### Provided data
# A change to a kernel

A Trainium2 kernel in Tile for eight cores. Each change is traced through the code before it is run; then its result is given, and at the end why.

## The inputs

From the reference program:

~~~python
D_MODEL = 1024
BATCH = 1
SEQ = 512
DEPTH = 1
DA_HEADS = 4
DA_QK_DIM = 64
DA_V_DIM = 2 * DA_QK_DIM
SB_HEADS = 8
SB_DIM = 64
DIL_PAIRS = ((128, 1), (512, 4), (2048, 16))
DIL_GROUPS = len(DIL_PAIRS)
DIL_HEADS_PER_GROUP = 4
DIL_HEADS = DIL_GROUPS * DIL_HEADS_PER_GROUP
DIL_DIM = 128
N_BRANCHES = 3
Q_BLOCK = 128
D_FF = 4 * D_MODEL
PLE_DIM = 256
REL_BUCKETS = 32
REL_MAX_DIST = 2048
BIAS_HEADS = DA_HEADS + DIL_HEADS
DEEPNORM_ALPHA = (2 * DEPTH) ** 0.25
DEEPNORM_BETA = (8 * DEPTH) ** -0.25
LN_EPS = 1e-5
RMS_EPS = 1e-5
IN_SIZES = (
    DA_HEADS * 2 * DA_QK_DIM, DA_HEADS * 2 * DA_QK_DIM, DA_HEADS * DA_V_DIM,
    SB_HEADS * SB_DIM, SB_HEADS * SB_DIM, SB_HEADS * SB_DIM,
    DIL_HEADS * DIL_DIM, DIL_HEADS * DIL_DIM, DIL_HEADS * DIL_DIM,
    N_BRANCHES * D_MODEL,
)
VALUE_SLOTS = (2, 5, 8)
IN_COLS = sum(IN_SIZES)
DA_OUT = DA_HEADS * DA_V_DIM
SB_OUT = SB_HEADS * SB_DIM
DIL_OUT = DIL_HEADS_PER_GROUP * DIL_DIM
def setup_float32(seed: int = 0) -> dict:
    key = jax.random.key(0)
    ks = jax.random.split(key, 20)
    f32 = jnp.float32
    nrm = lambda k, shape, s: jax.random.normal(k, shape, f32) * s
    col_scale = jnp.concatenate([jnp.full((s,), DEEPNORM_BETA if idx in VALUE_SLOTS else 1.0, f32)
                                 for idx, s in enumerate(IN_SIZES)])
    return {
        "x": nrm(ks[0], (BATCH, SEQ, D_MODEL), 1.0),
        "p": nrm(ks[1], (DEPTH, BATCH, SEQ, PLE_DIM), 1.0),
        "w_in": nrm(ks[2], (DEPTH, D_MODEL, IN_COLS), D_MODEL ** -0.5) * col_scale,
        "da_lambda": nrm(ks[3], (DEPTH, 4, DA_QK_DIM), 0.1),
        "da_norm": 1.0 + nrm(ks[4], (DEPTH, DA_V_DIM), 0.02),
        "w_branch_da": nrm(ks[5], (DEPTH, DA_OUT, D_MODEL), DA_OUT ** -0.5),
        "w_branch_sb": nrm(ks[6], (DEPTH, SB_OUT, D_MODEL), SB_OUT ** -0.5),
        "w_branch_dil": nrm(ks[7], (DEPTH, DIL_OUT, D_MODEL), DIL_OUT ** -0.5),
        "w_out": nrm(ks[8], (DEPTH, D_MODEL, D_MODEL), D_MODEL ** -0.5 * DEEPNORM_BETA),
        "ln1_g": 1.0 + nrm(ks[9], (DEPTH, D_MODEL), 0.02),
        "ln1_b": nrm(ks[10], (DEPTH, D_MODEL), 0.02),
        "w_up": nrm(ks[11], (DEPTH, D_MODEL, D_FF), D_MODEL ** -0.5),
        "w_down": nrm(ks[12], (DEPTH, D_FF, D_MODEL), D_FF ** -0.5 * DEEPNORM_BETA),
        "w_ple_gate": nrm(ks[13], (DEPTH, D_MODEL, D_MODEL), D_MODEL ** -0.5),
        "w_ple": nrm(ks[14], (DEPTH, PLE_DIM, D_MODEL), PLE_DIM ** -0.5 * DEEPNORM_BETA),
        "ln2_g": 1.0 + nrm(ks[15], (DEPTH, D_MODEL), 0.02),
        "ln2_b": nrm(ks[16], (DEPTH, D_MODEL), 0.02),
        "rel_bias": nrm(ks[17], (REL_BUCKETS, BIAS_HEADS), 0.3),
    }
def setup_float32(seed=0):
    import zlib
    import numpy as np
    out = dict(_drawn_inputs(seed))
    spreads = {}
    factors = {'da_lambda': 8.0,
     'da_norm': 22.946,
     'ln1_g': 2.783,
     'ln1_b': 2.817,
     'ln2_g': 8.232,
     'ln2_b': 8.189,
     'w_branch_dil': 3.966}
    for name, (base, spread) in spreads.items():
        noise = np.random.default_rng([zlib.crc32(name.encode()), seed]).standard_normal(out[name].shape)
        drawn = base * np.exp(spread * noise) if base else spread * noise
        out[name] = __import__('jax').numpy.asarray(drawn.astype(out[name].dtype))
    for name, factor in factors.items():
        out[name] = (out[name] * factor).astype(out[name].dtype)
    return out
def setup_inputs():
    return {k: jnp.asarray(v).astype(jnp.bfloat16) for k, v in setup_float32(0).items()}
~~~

==

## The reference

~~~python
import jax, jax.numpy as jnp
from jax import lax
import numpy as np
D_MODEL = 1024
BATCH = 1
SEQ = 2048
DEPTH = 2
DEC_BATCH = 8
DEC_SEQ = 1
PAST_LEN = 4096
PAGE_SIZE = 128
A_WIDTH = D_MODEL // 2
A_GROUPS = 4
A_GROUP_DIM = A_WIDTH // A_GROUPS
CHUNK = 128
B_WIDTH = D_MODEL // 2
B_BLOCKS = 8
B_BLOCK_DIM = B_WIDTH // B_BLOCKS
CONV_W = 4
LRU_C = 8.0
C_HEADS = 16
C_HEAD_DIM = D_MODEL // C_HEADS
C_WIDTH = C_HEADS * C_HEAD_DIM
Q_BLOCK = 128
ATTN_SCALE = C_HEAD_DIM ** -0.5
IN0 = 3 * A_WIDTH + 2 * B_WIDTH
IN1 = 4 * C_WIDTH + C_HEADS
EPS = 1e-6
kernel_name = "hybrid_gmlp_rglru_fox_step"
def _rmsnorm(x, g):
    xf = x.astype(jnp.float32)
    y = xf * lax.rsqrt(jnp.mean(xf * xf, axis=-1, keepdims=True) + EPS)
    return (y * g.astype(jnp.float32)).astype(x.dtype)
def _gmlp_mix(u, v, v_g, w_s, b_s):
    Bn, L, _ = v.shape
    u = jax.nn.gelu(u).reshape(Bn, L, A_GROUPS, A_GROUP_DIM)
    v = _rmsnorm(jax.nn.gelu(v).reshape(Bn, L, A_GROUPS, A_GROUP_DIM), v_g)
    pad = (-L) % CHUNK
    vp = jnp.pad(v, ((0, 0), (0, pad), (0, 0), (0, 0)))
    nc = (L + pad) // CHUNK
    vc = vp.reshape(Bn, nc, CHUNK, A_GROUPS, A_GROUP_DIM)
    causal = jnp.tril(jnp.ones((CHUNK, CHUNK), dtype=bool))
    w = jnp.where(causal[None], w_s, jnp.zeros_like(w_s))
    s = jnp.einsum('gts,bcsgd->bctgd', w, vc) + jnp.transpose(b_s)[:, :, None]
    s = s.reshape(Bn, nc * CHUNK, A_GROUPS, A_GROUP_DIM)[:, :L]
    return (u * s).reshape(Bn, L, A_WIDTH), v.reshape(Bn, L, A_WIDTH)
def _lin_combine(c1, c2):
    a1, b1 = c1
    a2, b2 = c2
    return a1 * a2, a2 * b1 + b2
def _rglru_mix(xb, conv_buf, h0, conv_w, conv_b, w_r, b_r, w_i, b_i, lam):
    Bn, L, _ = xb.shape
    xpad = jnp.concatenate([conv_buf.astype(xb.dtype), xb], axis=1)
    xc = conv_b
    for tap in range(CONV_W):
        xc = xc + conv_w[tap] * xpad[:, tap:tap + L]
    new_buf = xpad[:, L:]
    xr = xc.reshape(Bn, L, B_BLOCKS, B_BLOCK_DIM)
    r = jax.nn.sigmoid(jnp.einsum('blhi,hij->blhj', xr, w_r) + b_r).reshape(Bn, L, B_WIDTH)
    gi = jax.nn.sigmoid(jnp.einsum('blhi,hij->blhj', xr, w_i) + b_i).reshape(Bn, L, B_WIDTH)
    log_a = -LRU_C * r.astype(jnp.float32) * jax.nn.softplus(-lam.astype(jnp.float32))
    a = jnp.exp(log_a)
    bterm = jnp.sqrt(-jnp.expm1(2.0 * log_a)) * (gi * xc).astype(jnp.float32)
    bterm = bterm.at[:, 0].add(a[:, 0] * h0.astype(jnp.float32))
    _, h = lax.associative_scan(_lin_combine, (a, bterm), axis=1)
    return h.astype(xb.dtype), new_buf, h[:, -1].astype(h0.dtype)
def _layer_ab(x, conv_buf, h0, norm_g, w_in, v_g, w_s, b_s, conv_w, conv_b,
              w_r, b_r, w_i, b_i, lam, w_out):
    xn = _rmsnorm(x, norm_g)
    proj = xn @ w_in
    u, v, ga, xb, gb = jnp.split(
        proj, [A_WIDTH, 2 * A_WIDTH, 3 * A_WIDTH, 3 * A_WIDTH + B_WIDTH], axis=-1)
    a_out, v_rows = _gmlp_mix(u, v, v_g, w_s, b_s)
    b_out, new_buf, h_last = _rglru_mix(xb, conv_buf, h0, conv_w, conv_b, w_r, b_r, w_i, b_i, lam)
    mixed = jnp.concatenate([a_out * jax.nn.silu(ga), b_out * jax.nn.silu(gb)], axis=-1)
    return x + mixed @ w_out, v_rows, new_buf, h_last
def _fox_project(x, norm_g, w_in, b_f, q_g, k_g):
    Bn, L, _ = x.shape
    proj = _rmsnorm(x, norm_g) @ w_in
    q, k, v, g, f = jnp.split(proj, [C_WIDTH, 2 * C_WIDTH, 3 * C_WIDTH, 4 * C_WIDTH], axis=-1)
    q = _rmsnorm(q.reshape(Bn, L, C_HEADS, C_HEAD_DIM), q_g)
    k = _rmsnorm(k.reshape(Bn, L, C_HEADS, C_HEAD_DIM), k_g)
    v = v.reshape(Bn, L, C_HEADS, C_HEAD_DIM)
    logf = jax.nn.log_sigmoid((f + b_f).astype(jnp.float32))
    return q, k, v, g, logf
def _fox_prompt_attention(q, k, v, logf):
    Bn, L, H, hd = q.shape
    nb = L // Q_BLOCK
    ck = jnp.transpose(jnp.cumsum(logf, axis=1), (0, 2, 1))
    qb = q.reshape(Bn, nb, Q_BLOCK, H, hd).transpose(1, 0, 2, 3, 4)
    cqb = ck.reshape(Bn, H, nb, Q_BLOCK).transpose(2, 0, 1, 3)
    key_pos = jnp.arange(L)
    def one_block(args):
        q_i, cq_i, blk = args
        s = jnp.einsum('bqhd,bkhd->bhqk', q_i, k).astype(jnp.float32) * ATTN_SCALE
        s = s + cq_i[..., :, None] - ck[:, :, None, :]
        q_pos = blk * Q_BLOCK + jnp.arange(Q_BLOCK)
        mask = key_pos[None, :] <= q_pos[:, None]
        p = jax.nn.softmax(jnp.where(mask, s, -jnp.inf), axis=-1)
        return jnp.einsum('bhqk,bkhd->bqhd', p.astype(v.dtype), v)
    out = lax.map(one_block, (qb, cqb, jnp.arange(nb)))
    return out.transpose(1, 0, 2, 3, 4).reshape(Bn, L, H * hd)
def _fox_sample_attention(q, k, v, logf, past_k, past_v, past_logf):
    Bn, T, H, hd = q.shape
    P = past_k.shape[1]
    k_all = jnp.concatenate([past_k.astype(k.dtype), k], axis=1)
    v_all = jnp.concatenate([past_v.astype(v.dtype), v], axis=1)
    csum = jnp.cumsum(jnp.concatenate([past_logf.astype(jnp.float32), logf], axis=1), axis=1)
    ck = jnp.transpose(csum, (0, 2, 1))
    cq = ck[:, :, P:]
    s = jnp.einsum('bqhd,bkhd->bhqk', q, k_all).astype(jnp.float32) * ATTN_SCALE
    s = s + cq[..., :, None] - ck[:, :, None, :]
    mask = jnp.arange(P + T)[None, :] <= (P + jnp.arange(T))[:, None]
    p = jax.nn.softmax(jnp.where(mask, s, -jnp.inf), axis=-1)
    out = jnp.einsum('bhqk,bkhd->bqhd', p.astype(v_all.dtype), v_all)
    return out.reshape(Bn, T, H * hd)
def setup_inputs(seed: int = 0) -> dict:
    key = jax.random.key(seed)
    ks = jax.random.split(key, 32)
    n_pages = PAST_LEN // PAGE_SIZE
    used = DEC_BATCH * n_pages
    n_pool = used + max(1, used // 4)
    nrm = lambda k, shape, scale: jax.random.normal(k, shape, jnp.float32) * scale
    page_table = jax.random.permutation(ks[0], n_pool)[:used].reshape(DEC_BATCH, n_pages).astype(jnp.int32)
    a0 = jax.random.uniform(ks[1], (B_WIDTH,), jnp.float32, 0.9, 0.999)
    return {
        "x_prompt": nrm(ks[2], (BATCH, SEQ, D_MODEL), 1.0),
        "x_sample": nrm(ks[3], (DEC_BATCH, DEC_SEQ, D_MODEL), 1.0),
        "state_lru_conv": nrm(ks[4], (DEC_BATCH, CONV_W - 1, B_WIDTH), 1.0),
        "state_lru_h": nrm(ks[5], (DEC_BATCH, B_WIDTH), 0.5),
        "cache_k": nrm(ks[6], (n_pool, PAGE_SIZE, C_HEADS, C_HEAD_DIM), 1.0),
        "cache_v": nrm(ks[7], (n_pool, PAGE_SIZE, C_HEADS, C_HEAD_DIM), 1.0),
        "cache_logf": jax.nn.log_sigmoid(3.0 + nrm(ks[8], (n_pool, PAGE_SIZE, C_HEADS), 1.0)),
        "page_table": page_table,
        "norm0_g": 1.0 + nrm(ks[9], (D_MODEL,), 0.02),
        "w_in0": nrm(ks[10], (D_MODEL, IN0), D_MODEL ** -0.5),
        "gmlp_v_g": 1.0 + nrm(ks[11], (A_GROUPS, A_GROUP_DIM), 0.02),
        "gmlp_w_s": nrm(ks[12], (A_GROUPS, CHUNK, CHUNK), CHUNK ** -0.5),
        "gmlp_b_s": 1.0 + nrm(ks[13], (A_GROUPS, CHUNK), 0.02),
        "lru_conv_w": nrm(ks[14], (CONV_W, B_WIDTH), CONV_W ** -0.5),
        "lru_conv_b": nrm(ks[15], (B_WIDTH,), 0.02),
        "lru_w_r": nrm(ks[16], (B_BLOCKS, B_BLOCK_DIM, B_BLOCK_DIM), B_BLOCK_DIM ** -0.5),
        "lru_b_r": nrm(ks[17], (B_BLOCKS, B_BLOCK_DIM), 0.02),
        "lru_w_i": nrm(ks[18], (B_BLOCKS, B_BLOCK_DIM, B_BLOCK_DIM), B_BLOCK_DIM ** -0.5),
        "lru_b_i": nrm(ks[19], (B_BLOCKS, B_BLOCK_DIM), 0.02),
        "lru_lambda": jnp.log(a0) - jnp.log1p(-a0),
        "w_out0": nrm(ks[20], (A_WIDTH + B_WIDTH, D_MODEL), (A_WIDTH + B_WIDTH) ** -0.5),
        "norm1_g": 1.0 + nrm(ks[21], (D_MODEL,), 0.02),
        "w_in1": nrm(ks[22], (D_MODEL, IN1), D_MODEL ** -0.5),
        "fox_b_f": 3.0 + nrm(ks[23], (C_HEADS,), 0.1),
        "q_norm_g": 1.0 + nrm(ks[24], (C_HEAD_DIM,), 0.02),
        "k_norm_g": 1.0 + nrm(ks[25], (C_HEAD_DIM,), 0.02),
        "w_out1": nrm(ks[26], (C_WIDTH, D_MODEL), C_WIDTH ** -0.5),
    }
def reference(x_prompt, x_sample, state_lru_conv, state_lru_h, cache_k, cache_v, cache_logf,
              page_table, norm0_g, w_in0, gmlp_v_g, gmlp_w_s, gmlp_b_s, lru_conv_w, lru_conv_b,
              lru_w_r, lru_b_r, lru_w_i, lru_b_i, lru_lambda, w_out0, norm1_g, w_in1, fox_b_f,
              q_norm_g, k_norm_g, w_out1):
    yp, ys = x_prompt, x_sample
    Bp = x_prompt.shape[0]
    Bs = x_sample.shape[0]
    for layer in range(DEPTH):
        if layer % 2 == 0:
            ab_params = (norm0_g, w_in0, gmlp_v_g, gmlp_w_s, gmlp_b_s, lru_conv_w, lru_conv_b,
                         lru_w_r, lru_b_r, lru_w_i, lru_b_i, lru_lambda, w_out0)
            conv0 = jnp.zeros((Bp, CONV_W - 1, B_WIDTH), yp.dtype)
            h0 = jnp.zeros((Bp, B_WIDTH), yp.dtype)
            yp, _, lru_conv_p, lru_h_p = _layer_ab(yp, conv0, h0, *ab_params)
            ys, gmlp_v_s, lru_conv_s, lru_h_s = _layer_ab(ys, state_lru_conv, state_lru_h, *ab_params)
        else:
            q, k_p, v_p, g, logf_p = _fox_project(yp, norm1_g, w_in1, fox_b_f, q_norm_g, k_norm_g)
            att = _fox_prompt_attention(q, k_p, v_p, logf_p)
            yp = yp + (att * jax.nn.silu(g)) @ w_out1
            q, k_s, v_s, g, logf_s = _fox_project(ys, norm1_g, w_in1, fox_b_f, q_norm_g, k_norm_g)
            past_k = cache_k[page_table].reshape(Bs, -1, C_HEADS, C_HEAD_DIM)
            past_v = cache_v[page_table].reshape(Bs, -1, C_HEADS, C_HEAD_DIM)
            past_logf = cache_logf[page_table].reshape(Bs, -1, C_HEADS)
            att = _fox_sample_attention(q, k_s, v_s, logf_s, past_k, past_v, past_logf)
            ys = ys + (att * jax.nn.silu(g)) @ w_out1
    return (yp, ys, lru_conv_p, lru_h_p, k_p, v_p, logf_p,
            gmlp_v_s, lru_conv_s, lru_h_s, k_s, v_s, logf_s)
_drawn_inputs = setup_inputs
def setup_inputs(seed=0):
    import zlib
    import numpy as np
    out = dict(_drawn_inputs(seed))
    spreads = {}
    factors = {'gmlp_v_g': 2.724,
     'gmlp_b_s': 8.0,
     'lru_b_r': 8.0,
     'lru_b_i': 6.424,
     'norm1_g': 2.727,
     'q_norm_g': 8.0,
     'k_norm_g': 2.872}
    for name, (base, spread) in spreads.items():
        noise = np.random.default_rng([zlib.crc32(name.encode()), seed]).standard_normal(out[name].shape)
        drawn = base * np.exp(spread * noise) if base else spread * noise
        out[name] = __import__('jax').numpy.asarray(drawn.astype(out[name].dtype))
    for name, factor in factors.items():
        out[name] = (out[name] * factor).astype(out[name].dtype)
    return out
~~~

### About this task
In the listing above, find the line containing "# A change to a kernel" and the line containing "REL_MAX_DIST = 2048", then quote both, plus every line between them, exactly as written.

### Task result
# A change to a kernel

A Trainium2 kernel in Tile for eight cores. Each change is traced through the code before it is run; then its result is given, and at the end why.

## The inputs

From the reference program:

~~~python
D_MODEL = 1024
BATCH = 1
SEQ = 512
DEPTH = 1
DA_HEADS = 4
DA_QK_DIM = 64
DA_V_DIM = 2 * DA_QK_DIM
SB_HEADS = 8
SB_DIM = 64
DIL_PAIRS = ((128, 1), (512, 4), (2048, 16))
DIL_GROUPS = len(DIL_PAIRS)
DIL_HEADS_PER_GROUP = 4
DIL_HEADS = DIL_GROUPS * DIL_HEADS_PER_GROUP
DIL_DIM = 128
N_BRANCHES = 3
Q_BLOCK = 128
D_FF = 4 * D_MODEL
PLE_DIM = 256
REL_BUCKETS = 32
REL_MAX_DIST = 2048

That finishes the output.